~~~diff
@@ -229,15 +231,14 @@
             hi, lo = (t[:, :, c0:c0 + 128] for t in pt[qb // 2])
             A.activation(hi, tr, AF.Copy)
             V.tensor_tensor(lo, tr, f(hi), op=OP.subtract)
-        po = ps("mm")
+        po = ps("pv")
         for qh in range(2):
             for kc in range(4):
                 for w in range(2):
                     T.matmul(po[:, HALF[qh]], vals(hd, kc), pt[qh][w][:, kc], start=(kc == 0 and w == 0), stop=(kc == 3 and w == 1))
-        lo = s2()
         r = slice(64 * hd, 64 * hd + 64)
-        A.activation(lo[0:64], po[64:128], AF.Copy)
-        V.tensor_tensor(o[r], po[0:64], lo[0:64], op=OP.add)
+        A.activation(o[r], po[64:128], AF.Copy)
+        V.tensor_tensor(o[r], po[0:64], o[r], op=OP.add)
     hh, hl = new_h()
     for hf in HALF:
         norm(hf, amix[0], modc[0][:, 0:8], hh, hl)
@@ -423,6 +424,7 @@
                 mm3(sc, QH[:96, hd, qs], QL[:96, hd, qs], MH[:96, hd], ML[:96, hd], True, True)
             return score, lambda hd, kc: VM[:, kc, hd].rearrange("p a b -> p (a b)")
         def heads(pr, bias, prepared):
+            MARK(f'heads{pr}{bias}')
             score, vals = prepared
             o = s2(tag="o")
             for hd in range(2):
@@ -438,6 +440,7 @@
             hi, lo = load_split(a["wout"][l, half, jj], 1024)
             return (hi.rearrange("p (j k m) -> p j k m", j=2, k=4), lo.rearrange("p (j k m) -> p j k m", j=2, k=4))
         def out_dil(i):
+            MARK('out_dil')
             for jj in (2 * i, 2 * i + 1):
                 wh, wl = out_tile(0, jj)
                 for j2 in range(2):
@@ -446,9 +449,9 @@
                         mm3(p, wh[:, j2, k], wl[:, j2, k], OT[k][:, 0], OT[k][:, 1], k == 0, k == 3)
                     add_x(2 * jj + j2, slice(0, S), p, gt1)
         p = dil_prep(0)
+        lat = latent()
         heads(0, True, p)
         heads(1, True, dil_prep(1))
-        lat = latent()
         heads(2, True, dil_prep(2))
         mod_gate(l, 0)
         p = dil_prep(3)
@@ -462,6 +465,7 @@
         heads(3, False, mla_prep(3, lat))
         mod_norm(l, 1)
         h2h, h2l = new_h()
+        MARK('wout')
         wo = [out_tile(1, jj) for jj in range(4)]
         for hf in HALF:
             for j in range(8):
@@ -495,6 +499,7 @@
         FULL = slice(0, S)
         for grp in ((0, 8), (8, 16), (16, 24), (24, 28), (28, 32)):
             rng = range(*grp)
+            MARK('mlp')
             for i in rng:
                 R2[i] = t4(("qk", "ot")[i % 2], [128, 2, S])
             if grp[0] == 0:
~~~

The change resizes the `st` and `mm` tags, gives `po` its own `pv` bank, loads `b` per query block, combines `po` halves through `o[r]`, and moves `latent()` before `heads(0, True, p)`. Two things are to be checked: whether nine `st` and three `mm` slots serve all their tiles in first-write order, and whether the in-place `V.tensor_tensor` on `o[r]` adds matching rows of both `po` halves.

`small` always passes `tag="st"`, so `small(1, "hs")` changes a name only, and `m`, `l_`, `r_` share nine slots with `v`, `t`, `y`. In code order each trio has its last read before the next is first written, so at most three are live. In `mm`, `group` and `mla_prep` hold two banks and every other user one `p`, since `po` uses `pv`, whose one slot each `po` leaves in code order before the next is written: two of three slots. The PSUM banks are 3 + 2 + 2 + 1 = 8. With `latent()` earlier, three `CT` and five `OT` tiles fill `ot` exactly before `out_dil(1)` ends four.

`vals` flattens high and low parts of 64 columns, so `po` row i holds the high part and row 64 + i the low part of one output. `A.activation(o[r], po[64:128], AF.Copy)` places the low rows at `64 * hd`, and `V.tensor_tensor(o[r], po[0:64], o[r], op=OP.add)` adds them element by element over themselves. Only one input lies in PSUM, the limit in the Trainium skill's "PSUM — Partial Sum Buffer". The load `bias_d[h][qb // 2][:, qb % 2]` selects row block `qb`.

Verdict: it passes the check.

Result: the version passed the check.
---
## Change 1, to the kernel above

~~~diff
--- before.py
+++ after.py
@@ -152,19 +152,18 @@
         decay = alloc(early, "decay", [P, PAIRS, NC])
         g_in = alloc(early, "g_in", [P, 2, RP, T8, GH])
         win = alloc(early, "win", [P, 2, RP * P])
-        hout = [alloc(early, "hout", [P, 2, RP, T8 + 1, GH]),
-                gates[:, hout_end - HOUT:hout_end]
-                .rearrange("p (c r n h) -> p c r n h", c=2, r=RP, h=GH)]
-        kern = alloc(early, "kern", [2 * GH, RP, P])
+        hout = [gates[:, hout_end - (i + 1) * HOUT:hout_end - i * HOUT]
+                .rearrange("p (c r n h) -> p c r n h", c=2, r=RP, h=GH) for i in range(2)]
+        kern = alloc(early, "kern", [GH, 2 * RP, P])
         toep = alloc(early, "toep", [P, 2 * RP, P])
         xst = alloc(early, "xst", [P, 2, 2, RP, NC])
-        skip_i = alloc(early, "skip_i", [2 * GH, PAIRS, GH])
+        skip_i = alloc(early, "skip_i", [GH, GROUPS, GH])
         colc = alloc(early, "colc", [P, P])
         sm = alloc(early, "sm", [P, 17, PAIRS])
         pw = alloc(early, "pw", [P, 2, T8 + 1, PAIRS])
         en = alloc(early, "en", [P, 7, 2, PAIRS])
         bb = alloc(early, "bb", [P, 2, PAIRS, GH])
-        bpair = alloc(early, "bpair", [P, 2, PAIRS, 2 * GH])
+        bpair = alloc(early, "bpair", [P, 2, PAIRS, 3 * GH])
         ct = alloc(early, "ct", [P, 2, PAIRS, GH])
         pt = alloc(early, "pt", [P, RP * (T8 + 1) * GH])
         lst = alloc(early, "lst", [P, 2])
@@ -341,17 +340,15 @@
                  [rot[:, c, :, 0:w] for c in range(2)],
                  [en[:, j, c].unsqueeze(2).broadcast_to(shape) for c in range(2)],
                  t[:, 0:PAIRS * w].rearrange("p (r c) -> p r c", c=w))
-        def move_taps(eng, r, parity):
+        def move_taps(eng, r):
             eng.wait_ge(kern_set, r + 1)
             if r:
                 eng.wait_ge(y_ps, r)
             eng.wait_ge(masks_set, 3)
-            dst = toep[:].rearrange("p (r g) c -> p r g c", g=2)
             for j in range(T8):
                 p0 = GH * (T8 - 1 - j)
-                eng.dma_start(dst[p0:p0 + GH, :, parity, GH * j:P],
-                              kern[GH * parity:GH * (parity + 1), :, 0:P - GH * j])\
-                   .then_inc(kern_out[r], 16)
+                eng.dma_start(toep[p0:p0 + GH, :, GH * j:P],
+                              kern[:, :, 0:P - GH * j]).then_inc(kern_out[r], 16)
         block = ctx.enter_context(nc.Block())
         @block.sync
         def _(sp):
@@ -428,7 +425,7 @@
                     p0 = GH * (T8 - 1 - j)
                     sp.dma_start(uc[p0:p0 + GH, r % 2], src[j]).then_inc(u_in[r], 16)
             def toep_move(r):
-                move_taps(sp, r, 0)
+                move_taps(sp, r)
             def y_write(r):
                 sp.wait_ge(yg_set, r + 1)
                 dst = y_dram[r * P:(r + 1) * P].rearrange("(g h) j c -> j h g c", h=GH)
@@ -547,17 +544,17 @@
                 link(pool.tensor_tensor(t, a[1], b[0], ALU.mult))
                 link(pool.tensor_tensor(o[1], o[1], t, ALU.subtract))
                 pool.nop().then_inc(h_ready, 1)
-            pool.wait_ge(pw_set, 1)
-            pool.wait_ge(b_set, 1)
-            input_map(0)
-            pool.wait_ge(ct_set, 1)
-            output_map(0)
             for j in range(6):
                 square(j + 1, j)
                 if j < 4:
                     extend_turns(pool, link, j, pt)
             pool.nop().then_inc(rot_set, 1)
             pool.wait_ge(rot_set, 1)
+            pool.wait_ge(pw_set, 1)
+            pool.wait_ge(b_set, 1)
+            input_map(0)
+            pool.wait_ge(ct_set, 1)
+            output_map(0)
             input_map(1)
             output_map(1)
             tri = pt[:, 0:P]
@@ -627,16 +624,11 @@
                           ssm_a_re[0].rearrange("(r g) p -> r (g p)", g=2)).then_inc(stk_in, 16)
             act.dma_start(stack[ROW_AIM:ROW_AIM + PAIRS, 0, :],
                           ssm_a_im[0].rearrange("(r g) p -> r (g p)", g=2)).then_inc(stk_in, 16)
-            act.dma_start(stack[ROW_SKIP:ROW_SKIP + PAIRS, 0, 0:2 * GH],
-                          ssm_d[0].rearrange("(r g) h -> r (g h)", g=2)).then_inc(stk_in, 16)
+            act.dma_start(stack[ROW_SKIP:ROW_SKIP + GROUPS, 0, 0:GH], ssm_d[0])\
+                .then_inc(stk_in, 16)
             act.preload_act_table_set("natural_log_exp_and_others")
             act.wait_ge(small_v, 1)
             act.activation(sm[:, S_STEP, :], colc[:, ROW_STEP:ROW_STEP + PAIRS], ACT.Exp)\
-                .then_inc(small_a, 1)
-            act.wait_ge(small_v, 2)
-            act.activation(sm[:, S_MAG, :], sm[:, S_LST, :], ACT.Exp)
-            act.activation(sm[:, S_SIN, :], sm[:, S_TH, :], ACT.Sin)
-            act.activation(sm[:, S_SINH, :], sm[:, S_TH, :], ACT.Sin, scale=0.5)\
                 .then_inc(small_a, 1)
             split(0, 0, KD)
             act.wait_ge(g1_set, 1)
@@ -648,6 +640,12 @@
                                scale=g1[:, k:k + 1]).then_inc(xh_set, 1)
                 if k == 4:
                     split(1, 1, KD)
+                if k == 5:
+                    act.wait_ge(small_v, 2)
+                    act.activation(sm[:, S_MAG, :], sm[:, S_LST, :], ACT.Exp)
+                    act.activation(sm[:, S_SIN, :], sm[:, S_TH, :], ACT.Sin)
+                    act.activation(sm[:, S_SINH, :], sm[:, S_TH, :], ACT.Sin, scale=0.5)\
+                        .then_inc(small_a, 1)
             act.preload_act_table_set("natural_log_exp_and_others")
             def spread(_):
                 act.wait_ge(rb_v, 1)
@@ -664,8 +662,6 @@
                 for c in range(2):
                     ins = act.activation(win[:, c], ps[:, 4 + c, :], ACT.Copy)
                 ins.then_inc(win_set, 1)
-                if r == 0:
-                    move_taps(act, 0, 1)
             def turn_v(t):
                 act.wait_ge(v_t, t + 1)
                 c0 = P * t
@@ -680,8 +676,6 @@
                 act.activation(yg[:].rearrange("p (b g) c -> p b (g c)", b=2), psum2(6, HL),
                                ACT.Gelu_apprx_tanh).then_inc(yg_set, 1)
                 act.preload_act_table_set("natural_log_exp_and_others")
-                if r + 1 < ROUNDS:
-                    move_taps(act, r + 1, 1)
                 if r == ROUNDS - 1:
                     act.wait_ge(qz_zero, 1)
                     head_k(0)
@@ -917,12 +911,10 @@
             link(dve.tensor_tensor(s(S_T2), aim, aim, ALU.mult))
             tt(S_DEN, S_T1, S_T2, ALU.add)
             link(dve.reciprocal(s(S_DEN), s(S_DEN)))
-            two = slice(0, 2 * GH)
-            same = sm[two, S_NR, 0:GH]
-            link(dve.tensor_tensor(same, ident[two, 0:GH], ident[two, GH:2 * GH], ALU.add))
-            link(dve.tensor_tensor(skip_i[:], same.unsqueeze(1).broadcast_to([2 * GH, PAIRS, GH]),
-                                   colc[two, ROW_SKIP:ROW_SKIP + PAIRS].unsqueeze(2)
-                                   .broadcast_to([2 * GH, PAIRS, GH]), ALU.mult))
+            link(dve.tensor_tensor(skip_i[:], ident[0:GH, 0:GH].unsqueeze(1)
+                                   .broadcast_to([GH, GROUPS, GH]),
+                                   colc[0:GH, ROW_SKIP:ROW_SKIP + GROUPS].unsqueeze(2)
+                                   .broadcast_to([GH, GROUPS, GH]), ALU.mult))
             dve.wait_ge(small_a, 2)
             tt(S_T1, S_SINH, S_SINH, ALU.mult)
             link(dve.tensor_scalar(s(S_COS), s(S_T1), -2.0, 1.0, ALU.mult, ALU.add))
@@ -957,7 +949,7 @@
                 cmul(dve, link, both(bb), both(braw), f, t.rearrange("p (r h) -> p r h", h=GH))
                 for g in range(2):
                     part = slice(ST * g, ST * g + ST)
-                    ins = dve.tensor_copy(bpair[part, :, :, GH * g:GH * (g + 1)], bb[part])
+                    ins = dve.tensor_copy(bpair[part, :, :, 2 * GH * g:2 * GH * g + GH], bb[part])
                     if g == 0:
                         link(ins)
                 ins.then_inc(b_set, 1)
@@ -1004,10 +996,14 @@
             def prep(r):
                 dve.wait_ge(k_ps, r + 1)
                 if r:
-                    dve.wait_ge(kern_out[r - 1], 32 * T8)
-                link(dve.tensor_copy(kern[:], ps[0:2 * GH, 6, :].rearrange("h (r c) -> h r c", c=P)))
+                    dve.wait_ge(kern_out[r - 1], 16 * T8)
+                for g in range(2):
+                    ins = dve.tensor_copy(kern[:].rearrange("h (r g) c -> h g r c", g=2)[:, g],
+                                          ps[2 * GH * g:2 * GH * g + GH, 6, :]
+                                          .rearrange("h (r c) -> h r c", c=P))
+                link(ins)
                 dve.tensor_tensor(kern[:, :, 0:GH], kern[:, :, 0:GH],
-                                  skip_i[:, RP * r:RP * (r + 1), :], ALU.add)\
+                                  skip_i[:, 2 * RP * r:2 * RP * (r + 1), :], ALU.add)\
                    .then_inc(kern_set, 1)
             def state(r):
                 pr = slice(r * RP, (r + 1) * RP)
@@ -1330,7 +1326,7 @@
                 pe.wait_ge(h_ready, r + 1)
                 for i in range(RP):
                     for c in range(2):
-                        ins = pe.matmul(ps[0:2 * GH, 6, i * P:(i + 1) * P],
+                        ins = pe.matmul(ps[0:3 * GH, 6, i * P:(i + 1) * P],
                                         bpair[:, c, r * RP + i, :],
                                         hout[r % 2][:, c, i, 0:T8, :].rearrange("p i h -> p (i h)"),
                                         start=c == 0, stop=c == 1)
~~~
* * *
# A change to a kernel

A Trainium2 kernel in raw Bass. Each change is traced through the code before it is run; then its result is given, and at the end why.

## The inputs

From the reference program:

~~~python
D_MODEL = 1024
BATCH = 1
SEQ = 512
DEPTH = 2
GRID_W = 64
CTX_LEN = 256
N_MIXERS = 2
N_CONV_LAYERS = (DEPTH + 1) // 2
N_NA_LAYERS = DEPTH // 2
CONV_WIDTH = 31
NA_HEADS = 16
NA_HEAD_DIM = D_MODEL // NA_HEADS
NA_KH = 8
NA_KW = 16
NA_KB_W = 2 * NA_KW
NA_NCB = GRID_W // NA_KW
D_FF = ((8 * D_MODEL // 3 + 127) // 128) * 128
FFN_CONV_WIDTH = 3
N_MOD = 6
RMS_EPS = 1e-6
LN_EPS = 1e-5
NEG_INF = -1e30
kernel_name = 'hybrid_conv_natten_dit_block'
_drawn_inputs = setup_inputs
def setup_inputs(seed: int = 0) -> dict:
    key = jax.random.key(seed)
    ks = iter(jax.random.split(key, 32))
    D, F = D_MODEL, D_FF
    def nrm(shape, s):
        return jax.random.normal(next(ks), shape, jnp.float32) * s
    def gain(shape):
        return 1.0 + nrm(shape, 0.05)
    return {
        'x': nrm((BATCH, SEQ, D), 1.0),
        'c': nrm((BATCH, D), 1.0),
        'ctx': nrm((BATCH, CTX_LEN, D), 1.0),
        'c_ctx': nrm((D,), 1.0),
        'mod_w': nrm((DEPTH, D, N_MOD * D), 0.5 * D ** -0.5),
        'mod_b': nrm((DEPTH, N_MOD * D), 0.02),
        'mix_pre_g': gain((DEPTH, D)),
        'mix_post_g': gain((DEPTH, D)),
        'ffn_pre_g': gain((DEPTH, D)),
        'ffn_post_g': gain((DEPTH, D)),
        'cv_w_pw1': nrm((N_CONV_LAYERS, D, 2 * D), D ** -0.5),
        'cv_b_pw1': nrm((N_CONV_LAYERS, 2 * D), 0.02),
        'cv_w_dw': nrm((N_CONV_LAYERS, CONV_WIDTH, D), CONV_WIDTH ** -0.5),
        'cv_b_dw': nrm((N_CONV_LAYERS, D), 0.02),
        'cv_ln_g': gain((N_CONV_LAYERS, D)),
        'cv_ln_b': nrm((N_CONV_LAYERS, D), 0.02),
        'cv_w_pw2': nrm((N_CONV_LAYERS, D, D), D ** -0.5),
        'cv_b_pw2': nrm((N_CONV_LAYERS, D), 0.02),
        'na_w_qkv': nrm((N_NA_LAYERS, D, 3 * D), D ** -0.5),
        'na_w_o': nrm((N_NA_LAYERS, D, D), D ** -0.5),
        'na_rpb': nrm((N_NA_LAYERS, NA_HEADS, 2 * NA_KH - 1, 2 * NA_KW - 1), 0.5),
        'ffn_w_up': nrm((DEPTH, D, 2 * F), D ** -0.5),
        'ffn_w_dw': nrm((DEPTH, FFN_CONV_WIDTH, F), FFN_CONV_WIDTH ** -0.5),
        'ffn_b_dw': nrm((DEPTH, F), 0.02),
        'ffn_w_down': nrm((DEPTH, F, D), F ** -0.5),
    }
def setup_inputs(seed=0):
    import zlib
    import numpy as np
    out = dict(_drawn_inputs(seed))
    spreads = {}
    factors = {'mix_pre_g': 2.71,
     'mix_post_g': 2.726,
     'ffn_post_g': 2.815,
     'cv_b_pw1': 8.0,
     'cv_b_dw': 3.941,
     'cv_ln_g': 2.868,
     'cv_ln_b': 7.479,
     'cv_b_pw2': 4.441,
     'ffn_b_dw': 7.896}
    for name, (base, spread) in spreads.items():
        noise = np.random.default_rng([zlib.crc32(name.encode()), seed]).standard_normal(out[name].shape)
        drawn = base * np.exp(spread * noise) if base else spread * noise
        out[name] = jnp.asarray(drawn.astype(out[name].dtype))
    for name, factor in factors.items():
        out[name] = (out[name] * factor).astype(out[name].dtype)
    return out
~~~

*Aim of the exercise*. Copy exactly the stretch of data above from the line with "Verdict: it passes the check." through the line with "Result: the version passed the check.", and omit all other lines.

*Response for this exercise*.
Verdict: it passes the check.

Result: the version passed the check.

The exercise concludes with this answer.